Recorded data
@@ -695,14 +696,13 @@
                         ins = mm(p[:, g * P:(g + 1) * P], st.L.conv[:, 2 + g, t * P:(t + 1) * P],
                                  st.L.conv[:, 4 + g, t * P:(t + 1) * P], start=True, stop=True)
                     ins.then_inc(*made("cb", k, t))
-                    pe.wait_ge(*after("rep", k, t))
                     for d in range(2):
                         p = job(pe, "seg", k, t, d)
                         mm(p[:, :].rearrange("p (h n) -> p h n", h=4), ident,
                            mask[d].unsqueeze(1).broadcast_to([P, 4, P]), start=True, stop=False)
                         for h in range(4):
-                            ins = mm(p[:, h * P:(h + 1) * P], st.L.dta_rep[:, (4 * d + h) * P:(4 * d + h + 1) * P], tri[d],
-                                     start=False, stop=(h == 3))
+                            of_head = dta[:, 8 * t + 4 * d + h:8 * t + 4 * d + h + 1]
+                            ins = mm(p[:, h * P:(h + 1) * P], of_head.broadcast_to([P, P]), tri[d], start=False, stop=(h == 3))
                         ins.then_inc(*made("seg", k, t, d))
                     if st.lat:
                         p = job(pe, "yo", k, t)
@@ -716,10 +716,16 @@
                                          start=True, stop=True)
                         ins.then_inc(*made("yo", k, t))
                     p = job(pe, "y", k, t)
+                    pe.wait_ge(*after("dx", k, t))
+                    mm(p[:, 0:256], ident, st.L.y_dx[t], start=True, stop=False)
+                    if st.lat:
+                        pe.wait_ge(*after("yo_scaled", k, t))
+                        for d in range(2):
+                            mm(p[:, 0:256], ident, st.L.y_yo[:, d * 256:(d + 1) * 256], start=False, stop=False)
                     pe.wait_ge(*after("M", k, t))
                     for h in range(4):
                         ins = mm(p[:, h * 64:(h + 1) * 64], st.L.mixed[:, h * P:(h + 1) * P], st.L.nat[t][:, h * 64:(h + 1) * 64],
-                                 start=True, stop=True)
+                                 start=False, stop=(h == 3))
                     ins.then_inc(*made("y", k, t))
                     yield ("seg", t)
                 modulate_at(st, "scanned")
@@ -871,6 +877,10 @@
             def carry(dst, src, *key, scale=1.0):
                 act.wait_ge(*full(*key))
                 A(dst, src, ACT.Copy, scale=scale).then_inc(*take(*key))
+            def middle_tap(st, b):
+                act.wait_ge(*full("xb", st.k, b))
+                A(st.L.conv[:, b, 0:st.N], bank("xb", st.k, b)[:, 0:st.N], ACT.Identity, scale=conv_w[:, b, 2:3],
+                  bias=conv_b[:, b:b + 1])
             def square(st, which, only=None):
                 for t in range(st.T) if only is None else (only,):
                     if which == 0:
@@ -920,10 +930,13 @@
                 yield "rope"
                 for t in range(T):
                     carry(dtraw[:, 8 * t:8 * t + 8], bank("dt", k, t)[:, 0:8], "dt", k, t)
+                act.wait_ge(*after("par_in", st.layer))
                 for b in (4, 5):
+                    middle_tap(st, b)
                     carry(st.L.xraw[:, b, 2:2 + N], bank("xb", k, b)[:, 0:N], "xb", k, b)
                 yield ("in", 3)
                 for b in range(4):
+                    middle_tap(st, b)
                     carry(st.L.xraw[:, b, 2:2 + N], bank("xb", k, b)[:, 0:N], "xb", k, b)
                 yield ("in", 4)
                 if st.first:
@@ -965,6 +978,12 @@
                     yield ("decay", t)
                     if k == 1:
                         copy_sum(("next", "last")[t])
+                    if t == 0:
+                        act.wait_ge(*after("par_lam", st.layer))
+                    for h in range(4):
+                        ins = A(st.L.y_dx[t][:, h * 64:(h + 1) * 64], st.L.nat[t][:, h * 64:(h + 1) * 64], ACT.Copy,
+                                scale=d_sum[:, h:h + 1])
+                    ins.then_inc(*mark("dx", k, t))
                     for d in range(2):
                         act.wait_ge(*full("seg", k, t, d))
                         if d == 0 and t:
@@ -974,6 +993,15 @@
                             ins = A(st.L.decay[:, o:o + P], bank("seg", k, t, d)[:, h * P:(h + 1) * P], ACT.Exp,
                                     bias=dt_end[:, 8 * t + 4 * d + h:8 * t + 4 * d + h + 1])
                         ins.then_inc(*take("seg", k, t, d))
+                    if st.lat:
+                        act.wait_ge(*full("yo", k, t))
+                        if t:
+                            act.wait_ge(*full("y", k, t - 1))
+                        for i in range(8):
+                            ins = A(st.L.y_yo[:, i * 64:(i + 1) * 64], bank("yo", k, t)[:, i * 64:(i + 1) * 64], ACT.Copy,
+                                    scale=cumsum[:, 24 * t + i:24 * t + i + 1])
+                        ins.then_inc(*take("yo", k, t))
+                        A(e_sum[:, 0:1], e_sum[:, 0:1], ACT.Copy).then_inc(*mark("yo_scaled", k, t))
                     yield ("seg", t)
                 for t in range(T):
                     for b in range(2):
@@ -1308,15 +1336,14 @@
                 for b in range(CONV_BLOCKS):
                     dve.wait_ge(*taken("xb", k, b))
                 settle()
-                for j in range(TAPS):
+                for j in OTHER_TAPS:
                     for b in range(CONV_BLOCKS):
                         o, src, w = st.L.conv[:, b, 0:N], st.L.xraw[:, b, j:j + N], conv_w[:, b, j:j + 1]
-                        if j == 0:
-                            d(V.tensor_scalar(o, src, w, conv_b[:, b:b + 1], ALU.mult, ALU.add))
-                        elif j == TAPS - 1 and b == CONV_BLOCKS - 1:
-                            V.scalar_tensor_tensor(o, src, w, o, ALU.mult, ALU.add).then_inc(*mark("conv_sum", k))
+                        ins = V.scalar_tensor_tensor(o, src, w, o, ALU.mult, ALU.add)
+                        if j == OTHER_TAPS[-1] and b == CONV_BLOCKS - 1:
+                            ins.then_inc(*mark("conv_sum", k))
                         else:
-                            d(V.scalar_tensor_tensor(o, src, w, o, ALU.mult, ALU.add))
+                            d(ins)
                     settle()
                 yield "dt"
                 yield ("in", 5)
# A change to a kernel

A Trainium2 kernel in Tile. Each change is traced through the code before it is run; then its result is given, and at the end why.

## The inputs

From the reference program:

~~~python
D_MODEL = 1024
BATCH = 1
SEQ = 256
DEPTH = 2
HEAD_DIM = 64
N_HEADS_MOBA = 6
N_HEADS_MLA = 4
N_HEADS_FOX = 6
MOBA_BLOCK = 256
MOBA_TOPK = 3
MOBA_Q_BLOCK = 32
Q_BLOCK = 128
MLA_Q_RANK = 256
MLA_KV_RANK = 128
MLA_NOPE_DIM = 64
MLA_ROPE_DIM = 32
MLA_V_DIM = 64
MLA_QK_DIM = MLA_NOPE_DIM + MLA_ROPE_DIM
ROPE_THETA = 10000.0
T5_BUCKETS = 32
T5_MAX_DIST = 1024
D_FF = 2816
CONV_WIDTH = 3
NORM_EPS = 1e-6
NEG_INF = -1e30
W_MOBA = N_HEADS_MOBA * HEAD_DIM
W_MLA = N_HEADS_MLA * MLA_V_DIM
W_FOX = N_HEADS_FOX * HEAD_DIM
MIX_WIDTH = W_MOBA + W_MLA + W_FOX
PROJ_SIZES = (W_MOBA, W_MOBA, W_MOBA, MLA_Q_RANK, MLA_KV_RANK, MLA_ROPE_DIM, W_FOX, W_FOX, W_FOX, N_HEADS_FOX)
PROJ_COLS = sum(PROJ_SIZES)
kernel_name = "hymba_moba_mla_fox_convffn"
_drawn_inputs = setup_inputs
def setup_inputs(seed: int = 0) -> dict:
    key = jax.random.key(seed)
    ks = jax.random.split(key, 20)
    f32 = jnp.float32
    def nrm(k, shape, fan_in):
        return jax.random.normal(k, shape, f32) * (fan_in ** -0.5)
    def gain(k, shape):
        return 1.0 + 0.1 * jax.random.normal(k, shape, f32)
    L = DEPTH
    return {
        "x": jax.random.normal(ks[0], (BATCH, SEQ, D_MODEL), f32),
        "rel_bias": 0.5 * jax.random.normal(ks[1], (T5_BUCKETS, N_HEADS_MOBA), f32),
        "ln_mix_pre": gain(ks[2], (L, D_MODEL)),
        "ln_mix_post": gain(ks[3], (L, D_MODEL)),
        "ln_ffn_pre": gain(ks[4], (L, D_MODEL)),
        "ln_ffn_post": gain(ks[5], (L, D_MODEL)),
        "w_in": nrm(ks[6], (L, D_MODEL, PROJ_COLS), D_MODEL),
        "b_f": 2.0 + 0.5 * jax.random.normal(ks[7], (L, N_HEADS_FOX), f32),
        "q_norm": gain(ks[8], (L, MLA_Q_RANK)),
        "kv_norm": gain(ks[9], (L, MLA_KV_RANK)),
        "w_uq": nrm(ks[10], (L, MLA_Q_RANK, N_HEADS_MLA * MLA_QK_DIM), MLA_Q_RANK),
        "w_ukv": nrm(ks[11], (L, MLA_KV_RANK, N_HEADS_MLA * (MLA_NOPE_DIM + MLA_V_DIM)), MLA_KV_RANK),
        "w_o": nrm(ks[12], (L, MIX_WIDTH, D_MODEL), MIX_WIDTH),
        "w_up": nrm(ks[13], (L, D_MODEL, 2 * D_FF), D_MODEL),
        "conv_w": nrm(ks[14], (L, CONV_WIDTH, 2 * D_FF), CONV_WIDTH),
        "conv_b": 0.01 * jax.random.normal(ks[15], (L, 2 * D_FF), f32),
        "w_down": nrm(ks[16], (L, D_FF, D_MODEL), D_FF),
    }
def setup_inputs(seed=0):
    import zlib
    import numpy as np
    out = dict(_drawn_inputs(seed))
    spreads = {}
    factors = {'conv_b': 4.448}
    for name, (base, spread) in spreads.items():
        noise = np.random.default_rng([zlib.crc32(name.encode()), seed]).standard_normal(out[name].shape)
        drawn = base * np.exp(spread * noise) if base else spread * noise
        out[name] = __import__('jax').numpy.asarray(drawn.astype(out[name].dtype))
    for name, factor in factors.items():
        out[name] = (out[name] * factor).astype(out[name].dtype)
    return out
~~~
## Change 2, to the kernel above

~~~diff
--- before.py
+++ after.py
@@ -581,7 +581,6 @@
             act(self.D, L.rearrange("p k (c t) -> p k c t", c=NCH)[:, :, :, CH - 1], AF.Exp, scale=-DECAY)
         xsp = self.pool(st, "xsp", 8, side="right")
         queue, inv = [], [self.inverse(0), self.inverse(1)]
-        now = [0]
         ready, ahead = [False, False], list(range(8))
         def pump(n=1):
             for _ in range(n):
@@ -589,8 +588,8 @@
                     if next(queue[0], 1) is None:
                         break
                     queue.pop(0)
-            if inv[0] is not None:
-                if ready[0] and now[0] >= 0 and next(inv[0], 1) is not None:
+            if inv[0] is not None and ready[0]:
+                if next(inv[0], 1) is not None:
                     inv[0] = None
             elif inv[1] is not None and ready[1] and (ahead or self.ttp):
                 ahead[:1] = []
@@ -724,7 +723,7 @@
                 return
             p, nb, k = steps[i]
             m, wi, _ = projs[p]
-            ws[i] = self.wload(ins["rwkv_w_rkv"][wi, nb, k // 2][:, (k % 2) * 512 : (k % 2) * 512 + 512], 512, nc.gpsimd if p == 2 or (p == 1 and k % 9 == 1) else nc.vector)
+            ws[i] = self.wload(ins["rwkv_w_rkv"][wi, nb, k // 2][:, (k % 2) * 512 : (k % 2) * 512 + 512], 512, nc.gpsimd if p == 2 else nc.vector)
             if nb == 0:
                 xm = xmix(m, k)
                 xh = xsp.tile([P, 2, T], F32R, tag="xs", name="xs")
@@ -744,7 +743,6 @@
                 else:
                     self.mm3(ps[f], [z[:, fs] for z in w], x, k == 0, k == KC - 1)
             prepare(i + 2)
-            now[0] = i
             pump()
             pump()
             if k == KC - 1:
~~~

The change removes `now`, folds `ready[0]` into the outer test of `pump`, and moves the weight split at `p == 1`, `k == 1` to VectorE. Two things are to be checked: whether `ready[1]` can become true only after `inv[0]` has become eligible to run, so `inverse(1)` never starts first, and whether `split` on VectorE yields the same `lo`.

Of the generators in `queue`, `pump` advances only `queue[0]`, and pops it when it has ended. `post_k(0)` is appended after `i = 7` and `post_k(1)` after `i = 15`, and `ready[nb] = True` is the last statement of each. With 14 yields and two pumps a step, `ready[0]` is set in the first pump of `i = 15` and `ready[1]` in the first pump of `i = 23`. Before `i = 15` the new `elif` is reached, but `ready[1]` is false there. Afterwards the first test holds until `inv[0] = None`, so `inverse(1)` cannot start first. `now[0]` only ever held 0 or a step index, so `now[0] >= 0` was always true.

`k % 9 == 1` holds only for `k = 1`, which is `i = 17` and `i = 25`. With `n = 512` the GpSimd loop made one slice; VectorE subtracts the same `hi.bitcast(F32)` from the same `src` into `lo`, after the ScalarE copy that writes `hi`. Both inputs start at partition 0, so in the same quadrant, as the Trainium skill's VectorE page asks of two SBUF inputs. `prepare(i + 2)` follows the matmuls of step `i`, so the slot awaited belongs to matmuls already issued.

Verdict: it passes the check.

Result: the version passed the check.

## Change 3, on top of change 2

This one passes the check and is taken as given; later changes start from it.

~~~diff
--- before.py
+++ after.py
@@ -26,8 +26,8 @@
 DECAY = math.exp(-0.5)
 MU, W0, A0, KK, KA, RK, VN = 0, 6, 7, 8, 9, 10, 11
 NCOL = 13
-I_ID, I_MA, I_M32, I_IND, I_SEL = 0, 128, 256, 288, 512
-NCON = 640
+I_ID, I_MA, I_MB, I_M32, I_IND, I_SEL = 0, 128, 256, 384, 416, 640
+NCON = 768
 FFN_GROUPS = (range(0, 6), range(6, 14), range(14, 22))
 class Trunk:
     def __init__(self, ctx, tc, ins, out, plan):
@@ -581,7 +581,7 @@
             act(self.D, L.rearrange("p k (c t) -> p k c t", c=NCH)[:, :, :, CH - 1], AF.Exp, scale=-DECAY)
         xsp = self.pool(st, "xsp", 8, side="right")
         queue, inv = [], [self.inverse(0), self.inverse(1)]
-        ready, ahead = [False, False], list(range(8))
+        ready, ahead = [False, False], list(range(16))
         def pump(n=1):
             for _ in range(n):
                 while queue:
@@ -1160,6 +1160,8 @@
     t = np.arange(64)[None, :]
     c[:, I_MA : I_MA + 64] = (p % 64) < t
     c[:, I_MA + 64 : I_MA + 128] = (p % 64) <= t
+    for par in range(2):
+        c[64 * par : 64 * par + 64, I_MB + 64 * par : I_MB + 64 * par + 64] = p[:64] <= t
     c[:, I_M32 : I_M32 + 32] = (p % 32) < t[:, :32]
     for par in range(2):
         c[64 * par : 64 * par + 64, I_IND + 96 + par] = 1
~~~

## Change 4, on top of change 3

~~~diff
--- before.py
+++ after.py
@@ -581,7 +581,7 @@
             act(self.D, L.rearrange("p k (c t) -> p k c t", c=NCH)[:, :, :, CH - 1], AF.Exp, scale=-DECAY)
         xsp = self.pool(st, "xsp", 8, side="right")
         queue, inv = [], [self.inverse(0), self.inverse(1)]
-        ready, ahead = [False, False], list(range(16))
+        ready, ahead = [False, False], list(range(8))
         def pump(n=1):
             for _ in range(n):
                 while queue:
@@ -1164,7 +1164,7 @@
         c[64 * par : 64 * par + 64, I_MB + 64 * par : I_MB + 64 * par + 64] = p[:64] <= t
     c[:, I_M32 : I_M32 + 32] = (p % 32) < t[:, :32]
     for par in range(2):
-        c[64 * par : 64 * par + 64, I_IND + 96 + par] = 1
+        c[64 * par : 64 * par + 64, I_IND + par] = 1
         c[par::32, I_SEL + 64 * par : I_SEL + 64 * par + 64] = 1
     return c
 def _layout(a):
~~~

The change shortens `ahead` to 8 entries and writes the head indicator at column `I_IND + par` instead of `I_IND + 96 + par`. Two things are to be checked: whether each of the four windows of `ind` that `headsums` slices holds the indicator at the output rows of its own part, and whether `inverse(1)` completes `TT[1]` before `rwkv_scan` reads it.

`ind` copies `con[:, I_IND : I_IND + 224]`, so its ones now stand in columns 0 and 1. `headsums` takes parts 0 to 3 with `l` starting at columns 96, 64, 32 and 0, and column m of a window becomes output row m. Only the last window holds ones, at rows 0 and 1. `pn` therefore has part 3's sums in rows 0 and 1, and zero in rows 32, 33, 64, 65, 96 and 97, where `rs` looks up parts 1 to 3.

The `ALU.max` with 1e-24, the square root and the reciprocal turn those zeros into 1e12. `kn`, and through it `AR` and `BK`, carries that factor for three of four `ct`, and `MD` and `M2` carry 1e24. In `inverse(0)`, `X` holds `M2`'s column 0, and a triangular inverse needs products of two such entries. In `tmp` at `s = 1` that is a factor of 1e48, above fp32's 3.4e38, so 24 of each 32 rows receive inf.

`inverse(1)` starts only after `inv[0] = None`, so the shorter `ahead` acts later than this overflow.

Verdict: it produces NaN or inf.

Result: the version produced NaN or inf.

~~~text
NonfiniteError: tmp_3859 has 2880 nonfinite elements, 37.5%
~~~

> [WHAT THE EXERCISE ASKS] Beginning at the line above with "MOBA_BLOCK = 256" and finishing at the line with "def setup_inputs(seed: int", return each line exactly and return nothing else.

> [SOLUTION FOR THIS EXERCISE]
MOBA_BLOCK = 256
MOBA_TOPK = 3
MOBA_Q_BLOCK = 32
Q_BLOCK = 128
MLA_Q_RANK = 256
MLA_KV_RANK = 128
MLA_NOPE_DIM = 64
MLA_ROPE_DIM = 32
MLA_V_DIM = 64
MLA_QK_DIM = MLA_NOPE_DIM + MLA_ROPE_DIM
ROPE_THETA = 10000.0
T5_BUCKETS = 32
T5_MAX_DIST = 1024
D_FF = 2816
CONV_WIDTH = 3
NORM_EPS = 1e-6
NEG_INF = -1e30
W_MOBA = N_HEADS_MOBA * HEAD_DIM
W_MLA = N_HEADS_MLA * MLA_V_DIM
W_FOX = N_HEADS_FOX * HEAD_DIM
MIX_WIDTH = W_MOBA + W_MLA + W_FOX
PROJ_SIZES = (W_MOBA, W_MOBA, W_MOBA, MLA_Q_RANK, MLA_KV_RANK, MLA_ROPE_DIM, W_FOX, W_FOX, W_FOX, N_HEADS_FOX)
PROJ_COLS = sum(PROJ_SIZES)
kernel_name = "hymba_moba_mla_fox_convffn"
_drawn_inputs = setup_inputs
def setup_inputs(seed: int = 0) -> dict:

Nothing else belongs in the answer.